____ SUPPLIED ENTRIES

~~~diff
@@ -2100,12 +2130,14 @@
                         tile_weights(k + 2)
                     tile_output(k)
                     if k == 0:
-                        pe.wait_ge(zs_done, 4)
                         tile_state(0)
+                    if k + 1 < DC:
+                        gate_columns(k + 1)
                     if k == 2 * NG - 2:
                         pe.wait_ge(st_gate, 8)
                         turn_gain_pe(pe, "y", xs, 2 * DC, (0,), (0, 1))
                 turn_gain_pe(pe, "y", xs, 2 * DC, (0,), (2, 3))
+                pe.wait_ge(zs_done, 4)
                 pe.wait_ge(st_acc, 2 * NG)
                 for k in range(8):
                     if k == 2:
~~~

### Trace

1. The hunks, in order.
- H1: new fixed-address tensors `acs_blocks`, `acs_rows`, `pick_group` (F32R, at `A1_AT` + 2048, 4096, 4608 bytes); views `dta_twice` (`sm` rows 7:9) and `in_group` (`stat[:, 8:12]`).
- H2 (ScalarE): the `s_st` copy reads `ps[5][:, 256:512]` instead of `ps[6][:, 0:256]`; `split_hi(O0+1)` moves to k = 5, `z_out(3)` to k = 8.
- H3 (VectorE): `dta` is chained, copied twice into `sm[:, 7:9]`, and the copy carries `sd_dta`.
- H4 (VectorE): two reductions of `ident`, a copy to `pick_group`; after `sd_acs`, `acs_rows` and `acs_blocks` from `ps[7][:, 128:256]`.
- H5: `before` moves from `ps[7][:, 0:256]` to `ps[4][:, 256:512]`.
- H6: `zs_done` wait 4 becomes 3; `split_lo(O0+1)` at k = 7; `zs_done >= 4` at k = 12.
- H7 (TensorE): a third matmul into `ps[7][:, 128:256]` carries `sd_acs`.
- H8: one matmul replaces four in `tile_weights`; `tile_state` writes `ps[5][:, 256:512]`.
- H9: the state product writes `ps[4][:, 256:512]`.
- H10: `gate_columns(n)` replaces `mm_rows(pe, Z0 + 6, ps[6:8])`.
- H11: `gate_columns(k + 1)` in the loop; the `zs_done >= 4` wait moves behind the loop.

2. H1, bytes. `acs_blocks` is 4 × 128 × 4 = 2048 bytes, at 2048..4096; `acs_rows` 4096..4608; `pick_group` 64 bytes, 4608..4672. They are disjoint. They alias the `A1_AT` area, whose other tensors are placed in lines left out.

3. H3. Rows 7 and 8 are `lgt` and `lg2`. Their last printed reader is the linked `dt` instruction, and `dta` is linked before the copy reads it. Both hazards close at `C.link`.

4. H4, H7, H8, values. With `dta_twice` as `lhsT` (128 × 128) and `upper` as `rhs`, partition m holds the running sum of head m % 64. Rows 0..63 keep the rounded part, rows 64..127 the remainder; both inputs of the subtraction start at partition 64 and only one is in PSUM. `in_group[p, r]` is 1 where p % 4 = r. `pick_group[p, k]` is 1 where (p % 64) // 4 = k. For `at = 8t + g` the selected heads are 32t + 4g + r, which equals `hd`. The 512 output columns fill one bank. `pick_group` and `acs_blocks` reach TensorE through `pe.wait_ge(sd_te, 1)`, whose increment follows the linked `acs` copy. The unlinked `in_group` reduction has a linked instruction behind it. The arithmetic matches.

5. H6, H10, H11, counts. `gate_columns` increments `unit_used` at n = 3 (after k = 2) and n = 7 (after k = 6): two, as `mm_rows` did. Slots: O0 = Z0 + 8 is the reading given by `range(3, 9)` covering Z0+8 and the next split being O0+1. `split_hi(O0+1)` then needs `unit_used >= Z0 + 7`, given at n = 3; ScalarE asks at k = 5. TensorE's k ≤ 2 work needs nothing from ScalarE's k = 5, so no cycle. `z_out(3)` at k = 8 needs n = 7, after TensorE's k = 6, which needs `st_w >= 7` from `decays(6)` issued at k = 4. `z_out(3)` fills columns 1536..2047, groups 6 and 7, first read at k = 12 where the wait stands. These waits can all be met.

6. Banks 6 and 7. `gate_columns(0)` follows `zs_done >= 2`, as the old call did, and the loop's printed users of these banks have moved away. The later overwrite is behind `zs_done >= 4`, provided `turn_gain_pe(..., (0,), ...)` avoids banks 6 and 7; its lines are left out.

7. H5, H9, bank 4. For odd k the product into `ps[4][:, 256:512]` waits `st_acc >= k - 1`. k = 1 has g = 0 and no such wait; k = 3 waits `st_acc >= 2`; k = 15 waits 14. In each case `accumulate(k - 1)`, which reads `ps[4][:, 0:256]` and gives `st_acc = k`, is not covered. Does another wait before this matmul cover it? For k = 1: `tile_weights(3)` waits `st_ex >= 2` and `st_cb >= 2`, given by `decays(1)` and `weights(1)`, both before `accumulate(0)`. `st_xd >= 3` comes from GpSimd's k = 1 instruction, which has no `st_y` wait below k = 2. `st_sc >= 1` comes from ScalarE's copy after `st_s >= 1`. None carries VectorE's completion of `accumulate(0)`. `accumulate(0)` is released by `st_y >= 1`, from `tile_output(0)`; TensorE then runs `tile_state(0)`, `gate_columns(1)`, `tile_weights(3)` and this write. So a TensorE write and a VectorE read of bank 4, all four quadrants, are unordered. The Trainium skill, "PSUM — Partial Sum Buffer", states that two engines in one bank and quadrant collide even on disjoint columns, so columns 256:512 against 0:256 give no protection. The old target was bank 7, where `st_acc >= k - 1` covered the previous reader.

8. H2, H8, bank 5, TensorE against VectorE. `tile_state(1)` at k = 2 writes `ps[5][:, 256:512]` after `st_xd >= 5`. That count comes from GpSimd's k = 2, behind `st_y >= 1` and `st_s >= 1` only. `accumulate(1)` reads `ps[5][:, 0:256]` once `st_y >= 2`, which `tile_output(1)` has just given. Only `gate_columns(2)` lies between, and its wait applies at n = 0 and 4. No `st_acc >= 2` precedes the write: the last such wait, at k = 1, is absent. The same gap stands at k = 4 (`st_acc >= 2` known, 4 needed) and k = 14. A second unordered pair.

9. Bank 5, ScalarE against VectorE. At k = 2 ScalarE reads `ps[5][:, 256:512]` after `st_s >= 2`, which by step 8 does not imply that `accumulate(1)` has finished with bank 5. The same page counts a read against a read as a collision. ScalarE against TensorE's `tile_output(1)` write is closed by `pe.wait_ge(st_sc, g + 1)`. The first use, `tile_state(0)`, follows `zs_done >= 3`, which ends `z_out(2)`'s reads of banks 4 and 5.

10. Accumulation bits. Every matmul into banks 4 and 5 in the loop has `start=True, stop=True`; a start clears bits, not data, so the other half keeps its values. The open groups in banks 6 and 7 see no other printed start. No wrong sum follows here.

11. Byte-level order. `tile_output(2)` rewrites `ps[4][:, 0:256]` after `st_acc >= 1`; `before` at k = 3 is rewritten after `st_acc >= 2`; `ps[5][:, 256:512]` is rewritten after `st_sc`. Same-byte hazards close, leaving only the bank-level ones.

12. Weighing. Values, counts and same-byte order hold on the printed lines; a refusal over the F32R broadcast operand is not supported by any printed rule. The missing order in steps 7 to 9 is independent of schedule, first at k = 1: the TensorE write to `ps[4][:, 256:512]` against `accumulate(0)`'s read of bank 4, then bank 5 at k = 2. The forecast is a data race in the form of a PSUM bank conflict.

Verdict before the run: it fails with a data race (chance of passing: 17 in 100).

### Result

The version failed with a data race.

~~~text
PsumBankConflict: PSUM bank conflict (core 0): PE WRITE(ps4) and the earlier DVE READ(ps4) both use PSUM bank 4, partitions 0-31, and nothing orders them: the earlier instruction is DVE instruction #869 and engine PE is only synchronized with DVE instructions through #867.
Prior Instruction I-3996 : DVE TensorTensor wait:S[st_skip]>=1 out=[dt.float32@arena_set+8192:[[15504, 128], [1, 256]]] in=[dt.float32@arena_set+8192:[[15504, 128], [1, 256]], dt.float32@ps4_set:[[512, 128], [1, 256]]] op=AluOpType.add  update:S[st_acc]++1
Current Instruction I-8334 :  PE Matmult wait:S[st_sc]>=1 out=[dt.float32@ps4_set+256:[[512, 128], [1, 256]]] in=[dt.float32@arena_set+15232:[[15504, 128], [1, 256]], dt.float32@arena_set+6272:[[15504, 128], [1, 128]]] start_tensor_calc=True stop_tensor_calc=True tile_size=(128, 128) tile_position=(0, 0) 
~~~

________
____ SUPPLIED ENTRIES

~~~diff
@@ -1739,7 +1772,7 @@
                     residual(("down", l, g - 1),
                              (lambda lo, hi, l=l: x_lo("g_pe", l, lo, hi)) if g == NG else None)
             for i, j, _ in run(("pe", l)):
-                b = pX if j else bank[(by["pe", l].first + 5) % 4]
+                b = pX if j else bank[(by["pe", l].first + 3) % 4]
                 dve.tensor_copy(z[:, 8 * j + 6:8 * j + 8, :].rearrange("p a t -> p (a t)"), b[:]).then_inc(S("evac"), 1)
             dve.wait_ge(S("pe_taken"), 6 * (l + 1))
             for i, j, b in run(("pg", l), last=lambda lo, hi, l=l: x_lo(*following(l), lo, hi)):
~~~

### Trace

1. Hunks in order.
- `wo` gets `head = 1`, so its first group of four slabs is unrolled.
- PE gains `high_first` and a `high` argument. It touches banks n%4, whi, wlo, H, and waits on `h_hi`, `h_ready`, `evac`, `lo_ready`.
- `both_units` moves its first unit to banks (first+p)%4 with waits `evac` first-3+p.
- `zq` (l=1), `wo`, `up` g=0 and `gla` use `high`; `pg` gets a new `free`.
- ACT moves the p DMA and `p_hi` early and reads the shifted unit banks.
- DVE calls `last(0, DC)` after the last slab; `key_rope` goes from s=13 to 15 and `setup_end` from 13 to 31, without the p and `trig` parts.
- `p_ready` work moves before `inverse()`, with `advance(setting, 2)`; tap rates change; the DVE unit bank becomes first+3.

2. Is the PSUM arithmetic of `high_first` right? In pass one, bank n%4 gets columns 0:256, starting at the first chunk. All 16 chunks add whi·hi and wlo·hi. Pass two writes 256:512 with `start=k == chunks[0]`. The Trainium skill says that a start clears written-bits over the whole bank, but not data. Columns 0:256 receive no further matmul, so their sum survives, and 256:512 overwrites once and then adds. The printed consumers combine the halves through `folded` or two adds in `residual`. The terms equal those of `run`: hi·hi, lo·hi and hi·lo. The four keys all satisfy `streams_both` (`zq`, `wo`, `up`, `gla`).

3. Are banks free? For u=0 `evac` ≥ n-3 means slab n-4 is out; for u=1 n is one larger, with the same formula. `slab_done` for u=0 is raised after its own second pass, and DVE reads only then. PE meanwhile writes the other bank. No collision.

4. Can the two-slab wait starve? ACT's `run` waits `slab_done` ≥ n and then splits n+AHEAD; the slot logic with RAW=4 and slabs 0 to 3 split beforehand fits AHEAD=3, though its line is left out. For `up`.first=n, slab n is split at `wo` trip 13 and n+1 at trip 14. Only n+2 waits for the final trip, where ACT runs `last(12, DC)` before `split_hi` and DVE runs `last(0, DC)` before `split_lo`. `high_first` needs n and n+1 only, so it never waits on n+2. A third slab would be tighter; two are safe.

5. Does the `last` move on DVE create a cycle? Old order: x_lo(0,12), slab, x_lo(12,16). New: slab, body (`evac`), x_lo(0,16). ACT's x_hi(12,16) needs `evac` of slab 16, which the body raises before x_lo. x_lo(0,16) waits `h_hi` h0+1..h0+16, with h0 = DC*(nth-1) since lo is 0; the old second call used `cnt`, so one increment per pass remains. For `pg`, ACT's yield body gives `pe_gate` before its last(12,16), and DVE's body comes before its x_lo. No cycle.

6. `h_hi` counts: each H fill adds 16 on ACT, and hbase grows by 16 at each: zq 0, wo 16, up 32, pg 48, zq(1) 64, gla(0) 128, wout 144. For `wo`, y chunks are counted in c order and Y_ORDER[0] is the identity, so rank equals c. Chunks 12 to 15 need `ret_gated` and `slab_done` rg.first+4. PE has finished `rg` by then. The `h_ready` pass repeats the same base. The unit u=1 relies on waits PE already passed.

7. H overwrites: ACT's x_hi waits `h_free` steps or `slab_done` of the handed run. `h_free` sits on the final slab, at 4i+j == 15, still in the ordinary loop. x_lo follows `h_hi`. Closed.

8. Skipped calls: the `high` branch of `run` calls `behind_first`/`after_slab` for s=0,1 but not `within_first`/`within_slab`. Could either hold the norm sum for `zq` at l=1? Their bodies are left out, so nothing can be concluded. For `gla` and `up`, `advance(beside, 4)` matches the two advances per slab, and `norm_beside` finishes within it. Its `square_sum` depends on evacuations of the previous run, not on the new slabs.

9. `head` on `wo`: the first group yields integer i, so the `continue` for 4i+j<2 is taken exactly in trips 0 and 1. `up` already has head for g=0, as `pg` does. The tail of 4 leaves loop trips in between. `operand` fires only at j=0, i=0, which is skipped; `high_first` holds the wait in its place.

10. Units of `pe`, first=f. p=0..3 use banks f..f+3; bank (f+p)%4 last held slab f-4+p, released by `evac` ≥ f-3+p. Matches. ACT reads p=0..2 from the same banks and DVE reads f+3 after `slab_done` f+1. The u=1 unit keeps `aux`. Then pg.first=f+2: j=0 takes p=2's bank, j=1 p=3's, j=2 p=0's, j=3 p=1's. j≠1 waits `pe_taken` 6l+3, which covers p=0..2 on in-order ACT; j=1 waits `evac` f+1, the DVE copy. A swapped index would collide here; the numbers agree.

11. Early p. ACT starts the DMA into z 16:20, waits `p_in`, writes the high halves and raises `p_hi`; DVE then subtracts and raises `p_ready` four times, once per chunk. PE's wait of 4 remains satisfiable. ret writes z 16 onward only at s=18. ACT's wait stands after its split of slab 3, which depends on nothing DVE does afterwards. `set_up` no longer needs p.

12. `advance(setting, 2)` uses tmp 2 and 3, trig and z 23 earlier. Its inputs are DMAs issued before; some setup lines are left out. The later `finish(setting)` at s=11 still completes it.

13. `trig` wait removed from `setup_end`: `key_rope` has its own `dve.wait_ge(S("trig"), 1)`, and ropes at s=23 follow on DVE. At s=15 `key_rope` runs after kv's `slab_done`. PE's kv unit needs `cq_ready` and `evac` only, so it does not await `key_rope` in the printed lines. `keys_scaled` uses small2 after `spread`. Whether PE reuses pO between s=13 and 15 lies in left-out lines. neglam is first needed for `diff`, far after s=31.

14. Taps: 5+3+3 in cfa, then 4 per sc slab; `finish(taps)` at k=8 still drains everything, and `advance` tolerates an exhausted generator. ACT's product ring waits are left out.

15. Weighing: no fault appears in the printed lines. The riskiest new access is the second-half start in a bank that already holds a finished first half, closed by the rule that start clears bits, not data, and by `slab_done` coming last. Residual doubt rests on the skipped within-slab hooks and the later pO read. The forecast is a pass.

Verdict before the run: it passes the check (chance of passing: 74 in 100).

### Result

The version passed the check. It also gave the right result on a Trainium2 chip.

________

• ABOUT THIS TASK
Please copy the lines above from the line with "15. Weighing: no" up to and including the line with "The version passed", exactly as written and with nothing else.

• EXERCISE SOLUTION
15. Weighing: no fault appears in the printed lines. The riskiest new access is the second-half start in a bank that already holds a finished first half, closed by the rule that start clears bits, not data, and by `slab_done` coming last. Residual doubt rests on the skipped within-slab hooks and the later pO read. The forecast is a pass.

Verdict before the run: it passes the check (chance of passing: 74 in 100).

### Result

The version passed the check. It also gave the right result on a Trainium2 chip.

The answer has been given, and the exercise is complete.